__INPUT FOR THIS TASK__:

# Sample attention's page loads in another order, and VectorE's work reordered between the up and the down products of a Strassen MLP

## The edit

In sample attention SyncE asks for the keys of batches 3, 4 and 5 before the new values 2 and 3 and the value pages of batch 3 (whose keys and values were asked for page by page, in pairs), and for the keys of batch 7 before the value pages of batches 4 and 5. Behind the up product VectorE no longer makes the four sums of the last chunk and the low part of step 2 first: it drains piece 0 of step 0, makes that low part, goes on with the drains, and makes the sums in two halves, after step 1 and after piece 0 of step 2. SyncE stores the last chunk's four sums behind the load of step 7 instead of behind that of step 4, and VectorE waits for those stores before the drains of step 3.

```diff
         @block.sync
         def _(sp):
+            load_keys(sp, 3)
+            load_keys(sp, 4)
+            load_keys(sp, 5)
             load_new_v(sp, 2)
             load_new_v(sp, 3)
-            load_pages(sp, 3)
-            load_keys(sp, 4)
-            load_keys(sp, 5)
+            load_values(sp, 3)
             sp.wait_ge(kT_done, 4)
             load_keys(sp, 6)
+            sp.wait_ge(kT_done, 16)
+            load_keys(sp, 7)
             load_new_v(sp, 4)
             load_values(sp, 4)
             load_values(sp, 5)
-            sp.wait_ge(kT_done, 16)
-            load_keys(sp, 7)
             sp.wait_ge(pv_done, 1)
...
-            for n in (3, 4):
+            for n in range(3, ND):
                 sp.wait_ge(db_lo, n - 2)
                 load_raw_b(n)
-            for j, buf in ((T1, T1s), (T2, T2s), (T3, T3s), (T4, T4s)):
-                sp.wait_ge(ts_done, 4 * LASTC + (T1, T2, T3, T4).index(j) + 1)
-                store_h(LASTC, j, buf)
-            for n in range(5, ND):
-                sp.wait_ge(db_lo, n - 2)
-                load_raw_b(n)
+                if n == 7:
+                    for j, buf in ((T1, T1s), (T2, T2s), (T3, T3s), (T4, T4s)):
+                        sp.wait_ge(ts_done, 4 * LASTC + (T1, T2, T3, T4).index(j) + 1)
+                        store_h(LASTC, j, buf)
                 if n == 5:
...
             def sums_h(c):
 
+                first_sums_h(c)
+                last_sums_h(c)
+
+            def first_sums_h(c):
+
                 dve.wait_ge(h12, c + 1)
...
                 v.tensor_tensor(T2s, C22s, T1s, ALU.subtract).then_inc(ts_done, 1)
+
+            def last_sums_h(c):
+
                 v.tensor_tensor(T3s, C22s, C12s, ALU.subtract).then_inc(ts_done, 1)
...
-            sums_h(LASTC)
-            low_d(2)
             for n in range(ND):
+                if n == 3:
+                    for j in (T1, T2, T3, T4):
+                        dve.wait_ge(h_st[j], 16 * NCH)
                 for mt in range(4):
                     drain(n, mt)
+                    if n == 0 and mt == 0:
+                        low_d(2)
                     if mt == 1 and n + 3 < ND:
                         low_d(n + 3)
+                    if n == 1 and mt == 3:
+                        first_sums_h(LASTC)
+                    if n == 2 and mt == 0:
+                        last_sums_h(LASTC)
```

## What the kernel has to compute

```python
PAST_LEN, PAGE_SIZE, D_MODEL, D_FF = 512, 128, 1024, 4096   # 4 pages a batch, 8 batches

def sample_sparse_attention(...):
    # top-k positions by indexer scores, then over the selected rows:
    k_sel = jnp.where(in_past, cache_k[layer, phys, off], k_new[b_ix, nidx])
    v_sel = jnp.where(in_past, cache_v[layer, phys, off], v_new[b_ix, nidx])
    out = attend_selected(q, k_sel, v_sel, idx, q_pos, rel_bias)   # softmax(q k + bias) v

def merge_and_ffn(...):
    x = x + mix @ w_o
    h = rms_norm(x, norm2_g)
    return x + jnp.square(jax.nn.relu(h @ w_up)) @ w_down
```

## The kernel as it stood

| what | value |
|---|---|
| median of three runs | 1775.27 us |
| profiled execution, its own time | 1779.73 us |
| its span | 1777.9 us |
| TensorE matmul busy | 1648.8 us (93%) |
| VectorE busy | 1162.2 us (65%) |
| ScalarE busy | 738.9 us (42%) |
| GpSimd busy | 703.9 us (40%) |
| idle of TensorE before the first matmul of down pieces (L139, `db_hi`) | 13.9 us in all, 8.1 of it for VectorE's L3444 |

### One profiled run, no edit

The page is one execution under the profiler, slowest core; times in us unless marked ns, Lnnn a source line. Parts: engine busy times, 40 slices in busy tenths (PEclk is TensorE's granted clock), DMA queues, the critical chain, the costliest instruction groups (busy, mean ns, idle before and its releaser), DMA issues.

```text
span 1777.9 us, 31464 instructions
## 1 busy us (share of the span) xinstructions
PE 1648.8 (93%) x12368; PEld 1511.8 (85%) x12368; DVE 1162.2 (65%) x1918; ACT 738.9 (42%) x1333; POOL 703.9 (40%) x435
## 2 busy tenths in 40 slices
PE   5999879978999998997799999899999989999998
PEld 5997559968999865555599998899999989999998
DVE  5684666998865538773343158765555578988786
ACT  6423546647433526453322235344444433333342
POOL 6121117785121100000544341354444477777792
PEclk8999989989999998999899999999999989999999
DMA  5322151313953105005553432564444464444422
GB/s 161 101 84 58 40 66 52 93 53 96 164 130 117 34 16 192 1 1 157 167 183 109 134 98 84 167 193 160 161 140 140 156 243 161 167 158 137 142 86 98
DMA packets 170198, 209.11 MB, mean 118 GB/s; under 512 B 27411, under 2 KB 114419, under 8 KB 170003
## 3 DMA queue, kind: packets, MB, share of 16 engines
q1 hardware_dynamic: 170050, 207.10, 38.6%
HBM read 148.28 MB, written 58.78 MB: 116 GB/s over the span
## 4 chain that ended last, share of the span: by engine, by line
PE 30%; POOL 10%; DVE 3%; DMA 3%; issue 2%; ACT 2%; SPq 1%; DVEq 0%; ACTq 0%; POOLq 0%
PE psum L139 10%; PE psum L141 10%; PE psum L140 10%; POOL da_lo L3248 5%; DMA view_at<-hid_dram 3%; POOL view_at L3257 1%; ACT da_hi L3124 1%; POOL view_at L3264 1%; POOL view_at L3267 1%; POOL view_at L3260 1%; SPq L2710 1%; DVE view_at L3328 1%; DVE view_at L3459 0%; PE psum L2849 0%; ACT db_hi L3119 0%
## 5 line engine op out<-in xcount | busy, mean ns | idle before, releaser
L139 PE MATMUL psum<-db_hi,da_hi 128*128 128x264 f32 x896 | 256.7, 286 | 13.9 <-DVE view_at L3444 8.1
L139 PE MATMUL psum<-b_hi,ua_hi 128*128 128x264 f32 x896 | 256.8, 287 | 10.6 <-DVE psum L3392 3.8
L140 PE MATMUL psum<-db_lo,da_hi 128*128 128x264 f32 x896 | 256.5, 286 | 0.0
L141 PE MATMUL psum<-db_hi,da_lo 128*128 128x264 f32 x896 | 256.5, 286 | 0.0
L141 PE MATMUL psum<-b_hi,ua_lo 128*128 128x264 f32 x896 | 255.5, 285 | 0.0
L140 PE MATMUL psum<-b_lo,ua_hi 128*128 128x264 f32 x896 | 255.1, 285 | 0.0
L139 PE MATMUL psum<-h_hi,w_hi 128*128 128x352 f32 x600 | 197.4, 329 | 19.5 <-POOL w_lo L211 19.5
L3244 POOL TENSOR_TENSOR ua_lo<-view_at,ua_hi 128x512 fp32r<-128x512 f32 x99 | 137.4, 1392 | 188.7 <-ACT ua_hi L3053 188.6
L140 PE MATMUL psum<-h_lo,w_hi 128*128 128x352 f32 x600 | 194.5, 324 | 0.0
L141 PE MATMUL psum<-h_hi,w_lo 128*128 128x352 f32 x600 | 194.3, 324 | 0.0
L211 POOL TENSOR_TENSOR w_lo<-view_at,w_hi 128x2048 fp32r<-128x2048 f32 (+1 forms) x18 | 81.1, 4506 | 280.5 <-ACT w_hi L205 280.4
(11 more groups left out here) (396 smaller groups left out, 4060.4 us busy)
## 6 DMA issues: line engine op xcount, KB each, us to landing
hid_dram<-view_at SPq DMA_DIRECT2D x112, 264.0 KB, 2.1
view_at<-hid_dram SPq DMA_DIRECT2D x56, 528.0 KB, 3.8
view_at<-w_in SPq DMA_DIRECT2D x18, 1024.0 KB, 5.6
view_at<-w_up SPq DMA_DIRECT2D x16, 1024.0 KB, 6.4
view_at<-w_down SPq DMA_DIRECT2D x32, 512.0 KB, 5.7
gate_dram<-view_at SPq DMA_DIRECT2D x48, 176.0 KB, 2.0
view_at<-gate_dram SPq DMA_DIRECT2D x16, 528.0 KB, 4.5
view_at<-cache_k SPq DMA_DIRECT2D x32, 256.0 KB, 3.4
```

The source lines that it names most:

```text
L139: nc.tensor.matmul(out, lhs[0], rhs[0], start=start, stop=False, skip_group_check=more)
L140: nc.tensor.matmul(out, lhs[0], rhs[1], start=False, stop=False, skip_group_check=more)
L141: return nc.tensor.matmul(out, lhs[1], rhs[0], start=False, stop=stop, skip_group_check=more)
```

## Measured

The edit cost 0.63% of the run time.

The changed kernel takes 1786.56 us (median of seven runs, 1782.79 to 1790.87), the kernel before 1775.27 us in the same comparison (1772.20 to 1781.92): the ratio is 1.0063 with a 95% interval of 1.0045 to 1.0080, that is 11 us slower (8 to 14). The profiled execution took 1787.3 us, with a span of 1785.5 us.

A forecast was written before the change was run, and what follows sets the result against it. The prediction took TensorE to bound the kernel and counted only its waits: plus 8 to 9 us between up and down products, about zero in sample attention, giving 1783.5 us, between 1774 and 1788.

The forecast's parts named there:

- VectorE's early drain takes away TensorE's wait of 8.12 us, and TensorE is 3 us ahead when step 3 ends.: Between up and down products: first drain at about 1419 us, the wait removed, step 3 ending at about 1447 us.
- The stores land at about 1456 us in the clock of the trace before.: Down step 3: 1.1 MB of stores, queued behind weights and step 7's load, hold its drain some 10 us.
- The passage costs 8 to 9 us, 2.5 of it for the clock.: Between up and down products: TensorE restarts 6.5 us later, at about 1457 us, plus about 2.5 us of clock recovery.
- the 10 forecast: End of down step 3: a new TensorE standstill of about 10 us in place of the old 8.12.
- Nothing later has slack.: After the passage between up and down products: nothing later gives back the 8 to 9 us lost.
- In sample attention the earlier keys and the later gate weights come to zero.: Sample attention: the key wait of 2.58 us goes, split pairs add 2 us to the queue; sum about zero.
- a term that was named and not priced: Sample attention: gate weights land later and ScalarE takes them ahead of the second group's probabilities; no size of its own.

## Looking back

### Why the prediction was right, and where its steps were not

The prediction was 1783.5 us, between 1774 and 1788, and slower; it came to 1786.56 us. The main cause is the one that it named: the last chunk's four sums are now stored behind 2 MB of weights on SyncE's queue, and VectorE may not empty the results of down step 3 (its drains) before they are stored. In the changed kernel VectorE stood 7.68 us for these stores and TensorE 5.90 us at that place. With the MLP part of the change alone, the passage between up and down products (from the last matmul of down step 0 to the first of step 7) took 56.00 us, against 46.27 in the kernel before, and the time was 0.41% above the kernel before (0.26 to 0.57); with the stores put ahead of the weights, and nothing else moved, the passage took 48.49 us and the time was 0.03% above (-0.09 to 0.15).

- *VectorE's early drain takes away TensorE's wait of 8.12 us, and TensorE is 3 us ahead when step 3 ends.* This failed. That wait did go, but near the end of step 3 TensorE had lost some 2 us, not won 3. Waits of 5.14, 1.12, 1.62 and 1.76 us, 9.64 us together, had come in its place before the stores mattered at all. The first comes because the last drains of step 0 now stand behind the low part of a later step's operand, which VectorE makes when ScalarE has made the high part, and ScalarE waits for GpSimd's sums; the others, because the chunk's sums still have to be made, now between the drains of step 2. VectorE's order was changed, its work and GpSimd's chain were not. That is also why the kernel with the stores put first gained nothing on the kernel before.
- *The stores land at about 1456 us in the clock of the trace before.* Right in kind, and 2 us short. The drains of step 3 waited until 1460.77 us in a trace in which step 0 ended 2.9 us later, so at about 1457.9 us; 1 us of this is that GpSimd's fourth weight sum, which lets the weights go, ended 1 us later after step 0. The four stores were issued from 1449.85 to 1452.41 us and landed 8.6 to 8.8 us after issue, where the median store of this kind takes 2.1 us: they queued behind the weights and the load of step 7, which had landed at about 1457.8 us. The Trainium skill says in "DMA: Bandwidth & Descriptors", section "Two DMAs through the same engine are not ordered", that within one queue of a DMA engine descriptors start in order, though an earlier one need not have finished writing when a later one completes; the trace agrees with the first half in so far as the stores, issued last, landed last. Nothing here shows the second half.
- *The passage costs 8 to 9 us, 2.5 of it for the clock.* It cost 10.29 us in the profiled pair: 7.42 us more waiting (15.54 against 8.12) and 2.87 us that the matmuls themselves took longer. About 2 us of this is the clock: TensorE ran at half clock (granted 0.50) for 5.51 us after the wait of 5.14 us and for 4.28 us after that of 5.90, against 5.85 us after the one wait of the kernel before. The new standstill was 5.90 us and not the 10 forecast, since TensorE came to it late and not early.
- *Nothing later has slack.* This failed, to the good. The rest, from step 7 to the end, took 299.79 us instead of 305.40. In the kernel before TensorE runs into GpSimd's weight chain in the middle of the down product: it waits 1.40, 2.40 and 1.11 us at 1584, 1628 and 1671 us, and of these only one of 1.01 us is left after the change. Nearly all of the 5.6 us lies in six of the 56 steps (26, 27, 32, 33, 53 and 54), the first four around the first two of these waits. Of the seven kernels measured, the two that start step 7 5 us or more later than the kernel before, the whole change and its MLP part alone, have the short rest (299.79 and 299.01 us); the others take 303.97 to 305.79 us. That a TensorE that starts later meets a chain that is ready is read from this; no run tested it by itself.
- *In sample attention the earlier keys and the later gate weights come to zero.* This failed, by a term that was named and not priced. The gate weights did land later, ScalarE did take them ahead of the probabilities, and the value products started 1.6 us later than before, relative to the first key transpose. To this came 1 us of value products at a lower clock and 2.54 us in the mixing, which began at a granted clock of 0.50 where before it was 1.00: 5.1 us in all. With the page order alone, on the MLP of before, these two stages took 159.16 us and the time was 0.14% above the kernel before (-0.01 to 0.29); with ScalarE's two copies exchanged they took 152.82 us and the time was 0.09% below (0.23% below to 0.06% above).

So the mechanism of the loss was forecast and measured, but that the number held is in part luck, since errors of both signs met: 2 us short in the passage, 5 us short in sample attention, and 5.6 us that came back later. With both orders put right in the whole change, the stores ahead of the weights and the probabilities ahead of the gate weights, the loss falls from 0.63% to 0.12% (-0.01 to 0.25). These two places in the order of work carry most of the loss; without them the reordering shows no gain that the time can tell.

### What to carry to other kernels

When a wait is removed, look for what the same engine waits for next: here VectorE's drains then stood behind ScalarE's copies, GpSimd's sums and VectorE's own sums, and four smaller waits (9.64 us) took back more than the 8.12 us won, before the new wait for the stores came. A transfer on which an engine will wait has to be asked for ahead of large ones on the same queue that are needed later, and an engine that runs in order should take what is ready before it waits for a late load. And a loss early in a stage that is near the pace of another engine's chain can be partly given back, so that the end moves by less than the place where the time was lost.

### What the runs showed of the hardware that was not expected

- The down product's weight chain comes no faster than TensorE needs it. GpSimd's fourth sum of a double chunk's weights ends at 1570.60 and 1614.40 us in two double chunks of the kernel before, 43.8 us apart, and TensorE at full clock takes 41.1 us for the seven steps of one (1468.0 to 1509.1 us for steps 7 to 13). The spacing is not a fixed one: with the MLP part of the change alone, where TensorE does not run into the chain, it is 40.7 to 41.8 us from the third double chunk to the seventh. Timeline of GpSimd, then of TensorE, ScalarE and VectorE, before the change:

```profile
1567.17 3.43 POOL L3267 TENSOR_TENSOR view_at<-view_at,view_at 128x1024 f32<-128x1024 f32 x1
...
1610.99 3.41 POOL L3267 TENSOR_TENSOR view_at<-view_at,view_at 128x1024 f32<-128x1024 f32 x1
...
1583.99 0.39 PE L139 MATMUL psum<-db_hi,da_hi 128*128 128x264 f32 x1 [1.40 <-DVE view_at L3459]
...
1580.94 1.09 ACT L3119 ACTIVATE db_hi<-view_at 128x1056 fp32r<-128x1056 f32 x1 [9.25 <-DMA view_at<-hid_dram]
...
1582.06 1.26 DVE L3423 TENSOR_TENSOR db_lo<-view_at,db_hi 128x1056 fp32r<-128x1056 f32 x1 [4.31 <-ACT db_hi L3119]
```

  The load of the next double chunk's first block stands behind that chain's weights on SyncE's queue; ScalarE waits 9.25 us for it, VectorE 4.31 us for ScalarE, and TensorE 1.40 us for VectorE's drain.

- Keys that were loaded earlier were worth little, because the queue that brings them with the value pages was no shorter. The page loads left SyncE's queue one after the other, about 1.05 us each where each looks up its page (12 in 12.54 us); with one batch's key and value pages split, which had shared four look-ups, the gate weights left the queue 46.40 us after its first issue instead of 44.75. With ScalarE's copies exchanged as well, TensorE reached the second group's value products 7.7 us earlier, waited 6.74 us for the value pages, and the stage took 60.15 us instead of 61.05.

__YOUR TASK__: For each line above that contains the word "tenths", make a copy.

__ANSWER FOR THIS EXERCISE__:
The page is one execution under the profiler, slowest core; times in us unless marked ns, Lnnn a source line. Parts: engine busy times, 40 slices in busy tenths (PEclk is TensorE's granted clock), DMA queues, the critical chain, the costliest instruction groups (busy, mean ns, idle before and its releaser), DMA issues.
## 2 busy tenths in 40 slices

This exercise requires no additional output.